Activity >> Reproduce the opening lines of the records exactly, up to and including the line in which "self.kv_up()" occurs.

Source material START

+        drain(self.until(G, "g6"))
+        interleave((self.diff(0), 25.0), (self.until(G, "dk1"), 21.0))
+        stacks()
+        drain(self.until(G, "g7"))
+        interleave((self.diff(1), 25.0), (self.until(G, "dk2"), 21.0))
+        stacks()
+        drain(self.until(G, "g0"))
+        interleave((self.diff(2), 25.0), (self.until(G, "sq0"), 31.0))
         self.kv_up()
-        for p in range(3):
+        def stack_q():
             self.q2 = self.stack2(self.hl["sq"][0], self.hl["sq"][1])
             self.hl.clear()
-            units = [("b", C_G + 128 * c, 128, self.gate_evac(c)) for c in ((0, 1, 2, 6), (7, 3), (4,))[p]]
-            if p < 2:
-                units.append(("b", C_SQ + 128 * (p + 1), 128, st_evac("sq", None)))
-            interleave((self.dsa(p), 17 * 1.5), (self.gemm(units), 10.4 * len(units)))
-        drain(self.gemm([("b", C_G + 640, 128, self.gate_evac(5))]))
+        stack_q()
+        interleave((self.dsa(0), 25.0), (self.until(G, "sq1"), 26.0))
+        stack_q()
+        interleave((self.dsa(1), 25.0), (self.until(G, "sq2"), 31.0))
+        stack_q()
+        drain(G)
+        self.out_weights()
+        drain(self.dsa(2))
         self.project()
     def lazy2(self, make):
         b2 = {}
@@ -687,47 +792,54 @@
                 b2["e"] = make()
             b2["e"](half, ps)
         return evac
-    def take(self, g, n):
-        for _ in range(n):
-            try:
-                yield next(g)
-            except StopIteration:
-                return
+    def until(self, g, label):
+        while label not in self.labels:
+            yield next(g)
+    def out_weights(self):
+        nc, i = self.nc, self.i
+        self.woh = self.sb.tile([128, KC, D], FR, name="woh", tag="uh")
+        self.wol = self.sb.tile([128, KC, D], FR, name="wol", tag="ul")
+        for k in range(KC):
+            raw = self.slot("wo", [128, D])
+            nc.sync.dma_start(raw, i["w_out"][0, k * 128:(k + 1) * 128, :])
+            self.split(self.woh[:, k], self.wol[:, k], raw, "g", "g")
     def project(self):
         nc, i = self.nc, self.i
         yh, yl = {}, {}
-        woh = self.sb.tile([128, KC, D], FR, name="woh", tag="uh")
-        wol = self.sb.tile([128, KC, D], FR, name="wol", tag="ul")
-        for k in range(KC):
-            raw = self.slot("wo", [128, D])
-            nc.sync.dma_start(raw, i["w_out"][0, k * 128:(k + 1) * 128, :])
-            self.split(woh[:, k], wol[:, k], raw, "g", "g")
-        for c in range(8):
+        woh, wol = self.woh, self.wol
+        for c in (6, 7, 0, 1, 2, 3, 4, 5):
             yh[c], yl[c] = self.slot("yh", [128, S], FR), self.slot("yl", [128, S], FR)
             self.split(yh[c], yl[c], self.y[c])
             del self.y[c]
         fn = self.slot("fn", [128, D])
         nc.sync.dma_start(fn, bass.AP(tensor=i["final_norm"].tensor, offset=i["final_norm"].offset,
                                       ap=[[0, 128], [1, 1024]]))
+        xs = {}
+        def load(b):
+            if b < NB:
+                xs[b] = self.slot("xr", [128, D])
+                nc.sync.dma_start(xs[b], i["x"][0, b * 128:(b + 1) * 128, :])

Source material END

Written reply >>
+        drain(self.until(G, "g6"))
+        interleave((self.diff(0), 25.0), (self.until(G, "dk1"), 21.0))
+        stacks()
+        drain(self.until(G, "g7"))
+        interleave((self.diff(1), 25.0), (self.until(G, "dk2"), 21.0))
+        stacks()
+        drain(self.until(G, "g0"))
+        interleave((self.diff(2), 25.0), (self.until(G, "sq0"), 31.0))
         self.kv_up()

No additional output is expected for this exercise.